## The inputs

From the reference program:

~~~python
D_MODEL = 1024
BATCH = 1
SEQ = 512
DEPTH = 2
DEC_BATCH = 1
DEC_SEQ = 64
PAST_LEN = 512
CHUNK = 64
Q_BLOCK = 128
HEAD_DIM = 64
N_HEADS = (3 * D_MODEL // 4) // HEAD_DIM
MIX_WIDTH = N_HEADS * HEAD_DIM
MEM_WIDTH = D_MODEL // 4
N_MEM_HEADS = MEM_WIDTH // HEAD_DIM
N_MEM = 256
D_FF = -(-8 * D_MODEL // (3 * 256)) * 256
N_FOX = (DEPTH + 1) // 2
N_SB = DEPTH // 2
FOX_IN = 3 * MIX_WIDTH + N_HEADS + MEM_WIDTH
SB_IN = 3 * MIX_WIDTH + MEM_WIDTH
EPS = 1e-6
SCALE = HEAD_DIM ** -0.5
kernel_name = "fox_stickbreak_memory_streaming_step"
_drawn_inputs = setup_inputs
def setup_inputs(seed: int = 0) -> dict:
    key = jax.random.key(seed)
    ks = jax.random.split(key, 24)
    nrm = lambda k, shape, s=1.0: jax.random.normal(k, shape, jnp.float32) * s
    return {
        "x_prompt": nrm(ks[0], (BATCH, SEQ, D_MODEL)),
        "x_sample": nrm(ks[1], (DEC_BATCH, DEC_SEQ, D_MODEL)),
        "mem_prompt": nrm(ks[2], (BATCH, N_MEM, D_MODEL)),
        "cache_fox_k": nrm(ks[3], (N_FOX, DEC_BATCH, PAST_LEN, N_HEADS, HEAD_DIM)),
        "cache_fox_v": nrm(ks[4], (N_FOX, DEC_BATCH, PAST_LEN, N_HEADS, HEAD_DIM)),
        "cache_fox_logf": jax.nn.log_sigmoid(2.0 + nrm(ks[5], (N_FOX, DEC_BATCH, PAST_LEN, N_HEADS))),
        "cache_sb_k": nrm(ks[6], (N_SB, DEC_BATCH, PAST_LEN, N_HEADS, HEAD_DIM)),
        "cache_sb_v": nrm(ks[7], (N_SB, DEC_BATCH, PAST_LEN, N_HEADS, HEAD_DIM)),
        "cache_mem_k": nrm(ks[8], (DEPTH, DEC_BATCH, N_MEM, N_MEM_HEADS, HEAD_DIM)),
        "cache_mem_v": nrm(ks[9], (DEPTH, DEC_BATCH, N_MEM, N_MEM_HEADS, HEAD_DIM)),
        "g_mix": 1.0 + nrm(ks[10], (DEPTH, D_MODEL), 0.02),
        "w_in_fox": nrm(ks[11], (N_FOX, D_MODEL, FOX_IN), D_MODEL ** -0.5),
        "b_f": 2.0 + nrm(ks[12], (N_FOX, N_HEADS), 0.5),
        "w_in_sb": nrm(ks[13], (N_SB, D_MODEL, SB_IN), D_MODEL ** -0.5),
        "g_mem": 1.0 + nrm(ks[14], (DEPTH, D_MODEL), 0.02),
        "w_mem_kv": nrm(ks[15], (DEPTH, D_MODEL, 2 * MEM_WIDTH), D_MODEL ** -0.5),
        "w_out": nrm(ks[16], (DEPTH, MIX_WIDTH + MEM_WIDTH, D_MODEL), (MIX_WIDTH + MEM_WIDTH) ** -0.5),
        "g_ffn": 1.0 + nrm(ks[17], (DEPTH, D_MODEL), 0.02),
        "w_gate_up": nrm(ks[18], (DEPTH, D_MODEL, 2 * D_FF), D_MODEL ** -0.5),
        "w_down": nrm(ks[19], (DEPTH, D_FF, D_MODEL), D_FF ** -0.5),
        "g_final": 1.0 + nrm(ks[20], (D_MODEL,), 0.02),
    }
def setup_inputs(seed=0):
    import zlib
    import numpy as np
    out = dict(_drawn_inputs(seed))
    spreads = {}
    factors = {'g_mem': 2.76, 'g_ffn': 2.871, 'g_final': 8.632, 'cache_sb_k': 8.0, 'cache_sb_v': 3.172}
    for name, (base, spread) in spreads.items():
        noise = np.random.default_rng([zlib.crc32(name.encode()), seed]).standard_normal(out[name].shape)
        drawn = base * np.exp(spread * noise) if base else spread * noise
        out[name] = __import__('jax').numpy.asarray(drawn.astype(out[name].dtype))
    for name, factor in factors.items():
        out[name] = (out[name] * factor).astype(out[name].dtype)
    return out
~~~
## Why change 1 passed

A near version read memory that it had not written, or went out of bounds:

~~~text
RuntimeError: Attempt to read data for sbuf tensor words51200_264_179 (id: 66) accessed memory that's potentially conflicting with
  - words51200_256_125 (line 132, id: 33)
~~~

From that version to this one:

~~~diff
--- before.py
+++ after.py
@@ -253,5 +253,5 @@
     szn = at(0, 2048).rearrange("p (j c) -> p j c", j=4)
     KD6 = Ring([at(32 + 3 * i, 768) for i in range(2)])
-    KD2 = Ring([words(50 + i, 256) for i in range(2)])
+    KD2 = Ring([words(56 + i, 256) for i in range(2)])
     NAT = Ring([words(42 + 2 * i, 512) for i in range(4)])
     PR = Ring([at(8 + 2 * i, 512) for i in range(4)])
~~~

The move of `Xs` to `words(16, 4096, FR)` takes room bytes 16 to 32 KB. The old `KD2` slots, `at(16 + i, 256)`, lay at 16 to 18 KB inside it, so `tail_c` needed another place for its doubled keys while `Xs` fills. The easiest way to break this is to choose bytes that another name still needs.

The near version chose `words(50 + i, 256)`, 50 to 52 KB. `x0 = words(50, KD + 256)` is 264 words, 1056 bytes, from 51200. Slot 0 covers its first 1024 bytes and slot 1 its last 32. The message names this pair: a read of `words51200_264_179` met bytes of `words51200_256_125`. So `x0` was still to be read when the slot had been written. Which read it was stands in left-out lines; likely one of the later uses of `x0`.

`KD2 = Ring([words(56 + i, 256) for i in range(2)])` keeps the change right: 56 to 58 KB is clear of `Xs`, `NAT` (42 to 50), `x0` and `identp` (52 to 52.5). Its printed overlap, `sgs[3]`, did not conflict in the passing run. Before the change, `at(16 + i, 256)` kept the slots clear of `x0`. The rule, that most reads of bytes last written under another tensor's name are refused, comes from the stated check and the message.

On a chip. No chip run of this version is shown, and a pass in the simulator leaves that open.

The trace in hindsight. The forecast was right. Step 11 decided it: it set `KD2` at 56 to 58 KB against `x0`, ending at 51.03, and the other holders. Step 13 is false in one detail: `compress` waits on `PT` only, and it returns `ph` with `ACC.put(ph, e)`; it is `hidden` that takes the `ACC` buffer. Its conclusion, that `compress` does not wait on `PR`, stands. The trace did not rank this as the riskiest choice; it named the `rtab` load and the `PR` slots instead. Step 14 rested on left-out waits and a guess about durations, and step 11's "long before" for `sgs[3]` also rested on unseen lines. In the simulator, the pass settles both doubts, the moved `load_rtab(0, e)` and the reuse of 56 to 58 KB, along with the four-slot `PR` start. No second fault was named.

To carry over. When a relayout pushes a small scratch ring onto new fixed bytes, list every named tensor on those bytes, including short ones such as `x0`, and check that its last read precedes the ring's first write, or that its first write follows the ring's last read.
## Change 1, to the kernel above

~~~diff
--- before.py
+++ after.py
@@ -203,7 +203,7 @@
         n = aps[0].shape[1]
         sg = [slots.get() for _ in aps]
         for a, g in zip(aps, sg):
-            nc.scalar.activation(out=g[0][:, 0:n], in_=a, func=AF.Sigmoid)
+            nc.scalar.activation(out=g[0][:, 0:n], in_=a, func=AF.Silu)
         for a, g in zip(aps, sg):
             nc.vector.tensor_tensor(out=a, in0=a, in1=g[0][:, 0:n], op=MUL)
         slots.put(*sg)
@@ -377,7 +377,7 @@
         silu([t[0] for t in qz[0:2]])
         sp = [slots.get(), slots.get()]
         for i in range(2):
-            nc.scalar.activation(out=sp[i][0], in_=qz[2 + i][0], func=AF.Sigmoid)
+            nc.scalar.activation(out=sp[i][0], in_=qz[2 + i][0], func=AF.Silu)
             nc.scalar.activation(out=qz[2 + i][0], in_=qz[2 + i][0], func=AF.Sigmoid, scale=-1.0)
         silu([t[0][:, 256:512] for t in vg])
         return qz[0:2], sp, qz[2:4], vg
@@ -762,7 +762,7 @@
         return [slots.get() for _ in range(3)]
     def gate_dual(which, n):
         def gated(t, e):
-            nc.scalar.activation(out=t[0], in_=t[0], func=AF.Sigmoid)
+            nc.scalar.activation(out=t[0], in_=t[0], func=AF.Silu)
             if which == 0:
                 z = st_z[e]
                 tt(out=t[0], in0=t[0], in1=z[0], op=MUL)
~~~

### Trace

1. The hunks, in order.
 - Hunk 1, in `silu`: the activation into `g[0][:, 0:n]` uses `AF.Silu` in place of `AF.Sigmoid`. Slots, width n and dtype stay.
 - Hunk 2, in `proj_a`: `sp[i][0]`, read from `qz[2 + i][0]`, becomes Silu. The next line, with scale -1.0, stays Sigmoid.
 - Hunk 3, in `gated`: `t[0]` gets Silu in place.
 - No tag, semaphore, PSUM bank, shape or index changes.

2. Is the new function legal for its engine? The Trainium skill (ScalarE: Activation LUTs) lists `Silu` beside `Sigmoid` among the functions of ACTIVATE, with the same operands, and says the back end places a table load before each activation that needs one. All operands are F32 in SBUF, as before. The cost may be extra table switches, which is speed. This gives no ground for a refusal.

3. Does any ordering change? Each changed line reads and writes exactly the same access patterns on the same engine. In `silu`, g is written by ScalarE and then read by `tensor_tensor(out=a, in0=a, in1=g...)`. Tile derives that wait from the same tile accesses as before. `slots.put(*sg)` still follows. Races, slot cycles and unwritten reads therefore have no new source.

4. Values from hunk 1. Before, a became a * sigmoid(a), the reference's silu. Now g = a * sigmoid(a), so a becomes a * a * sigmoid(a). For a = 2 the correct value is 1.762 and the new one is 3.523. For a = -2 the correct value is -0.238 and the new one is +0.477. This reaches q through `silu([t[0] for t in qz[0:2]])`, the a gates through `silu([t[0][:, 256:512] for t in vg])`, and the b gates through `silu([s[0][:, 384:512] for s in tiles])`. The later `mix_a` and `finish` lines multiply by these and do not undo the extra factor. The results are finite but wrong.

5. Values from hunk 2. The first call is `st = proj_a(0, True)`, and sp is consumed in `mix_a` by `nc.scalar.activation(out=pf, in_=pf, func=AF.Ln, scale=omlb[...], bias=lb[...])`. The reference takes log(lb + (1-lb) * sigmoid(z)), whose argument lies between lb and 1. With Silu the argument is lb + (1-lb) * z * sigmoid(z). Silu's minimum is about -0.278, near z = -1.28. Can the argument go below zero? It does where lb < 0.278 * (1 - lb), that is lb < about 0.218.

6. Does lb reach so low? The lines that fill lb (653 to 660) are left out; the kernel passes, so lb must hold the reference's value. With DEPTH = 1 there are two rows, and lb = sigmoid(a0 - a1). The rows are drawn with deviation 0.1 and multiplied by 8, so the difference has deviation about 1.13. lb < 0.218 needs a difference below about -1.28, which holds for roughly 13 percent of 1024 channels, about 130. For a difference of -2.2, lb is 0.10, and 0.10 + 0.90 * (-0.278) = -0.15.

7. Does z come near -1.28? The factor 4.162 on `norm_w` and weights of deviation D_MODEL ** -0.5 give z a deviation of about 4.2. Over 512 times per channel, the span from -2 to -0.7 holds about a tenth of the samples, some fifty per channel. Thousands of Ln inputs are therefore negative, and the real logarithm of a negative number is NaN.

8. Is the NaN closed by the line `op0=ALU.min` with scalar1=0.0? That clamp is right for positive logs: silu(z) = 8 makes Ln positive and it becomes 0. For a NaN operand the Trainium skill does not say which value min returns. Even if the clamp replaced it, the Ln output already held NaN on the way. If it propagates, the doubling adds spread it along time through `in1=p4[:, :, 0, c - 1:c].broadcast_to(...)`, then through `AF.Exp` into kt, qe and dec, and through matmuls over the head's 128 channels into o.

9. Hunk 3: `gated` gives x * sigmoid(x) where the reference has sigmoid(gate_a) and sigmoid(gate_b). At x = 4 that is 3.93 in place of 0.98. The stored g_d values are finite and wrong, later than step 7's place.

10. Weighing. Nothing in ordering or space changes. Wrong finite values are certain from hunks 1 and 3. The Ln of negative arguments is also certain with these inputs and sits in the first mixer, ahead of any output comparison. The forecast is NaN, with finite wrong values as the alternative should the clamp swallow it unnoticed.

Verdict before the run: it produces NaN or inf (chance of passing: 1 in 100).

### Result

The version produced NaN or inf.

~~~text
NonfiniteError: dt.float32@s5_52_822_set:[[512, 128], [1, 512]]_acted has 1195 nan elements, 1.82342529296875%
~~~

---

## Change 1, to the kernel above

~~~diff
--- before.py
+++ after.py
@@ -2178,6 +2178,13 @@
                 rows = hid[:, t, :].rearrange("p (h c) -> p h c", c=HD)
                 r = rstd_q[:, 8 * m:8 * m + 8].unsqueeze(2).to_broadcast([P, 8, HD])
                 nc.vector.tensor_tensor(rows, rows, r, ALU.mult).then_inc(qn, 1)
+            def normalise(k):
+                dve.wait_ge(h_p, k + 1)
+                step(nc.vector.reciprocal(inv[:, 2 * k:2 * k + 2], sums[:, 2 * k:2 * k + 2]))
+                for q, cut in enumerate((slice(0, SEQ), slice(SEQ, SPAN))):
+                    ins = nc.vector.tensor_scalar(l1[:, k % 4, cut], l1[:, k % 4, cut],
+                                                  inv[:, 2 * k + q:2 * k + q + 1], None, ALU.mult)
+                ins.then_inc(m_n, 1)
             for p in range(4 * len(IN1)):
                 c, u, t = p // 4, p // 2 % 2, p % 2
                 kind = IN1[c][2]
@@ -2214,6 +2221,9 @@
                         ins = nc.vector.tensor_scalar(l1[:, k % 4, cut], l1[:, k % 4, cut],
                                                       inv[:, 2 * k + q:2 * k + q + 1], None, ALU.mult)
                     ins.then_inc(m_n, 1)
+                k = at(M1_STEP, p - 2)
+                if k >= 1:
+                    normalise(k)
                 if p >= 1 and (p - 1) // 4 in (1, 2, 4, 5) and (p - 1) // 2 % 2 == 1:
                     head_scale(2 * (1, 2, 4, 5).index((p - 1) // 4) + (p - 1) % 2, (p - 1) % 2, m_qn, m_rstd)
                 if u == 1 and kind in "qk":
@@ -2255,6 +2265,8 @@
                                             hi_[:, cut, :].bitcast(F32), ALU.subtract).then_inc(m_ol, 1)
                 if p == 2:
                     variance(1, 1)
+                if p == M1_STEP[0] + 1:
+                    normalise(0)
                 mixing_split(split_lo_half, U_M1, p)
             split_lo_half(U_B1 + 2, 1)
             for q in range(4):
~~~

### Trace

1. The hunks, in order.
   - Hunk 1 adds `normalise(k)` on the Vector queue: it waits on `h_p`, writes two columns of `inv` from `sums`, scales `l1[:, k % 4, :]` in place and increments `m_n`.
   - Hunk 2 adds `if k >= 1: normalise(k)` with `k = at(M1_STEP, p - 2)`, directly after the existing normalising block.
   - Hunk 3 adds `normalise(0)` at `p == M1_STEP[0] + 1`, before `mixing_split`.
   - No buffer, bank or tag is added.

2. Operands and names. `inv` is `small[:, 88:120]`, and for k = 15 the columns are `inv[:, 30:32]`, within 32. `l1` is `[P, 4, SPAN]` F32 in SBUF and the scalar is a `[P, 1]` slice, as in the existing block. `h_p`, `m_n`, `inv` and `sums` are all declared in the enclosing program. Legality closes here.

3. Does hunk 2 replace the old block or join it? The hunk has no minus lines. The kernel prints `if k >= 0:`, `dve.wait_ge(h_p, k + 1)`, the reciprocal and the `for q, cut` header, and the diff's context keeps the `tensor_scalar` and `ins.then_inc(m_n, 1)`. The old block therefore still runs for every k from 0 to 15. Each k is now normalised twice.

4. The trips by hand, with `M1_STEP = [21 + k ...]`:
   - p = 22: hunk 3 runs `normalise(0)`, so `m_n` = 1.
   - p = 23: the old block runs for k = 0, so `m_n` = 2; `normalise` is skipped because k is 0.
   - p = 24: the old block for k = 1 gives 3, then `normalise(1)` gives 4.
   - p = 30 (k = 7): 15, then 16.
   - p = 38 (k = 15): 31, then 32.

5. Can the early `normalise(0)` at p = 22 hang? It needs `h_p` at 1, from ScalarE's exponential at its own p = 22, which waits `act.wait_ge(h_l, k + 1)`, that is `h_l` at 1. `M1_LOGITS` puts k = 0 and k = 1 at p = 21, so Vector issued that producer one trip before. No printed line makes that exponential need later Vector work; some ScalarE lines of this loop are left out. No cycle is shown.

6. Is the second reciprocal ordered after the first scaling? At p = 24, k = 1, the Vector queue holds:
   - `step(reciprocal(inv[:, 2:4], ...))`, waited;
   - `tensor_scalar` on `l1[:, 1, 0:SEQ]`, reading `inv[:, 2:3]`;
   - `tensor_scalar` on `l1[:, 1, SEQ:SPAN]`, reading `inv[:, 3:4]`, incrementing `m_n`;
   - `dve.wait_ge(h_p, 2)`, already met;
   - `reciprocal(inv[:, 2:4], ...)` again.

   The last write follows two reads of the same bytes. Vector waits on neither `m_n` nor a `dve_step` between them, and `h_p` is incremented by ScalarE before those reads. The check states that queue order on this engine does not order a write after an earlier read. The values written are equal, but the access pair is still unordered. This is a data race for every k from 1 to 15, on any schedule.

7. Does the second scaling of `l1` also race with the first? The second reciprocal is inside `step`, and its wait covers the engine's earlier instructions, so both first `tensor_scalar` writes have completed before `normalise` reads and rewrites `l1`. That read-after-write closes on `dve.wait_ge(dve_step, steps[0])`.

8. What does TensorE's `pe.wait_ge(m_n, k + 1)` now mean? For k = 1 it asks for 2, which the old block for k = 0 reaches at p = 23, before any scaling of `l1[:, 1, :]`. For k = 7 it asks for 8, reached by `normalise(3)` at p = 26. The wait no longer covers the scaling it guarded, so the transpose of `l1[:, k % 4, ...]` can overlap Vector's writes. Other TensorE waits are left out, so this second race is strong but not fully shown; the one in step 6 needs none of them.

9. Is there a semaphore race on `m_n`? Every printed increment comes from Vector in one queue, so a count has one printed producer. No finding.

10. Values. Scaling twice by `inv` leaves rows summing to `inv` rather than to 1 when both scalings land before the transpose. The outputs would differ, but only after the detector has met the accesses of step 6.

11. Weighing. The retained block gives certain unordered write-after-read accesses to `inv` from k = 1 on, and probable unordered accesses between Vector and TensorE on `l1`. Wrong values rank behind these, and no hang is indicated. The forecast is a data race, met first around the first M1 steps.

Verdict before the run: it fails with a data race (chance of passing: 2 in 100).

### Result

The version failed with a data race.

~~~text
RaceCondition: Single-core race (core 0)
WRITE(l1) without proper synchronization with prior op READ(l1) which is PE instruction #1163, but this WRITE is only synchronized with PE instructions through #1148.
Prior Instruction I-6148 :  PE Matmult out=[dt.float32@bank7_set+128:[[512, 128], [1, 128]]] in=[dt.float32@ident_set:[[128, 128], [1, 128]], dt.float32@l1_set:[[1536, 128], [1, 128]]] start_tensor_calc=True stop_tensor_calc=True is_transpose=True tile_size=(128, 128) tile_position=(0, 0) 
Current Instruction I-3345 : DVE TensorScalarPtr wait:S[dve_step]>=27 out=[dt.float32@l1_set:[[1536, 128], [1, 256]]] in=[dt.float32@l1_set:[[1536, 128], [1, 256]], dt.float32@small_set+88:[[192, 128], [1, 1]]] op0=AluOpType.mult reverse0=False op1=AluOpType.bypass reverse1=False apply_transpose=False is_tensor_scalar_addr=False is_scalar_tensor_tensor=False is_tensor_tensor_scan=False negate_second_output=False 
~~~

### [TASK]
Go through the material above, and wherever a line contains the string "Weighing", return it.

### [RESPONSE BELOW]
10. Weighing. Nothing in ordering or space changes. Wrong finite values are certain from hunks 1 and 3. The Ln of negative arguments is also certain with these inputs and sits in the first mixer, ahead of any output comparison. The forecast is NaN, with finite wrong values as the alternative should the clamp swallow it unnoticed.
11. Weighing. The retained block gives certain unordered write-after-read accesses to `inv` from k = 1 on, and probable unordered accesses between Vector and TensorE on `l1`. Wrong values rank behind these, and no hang is indicated. The forecast is a data race, met first around the first M1 steps.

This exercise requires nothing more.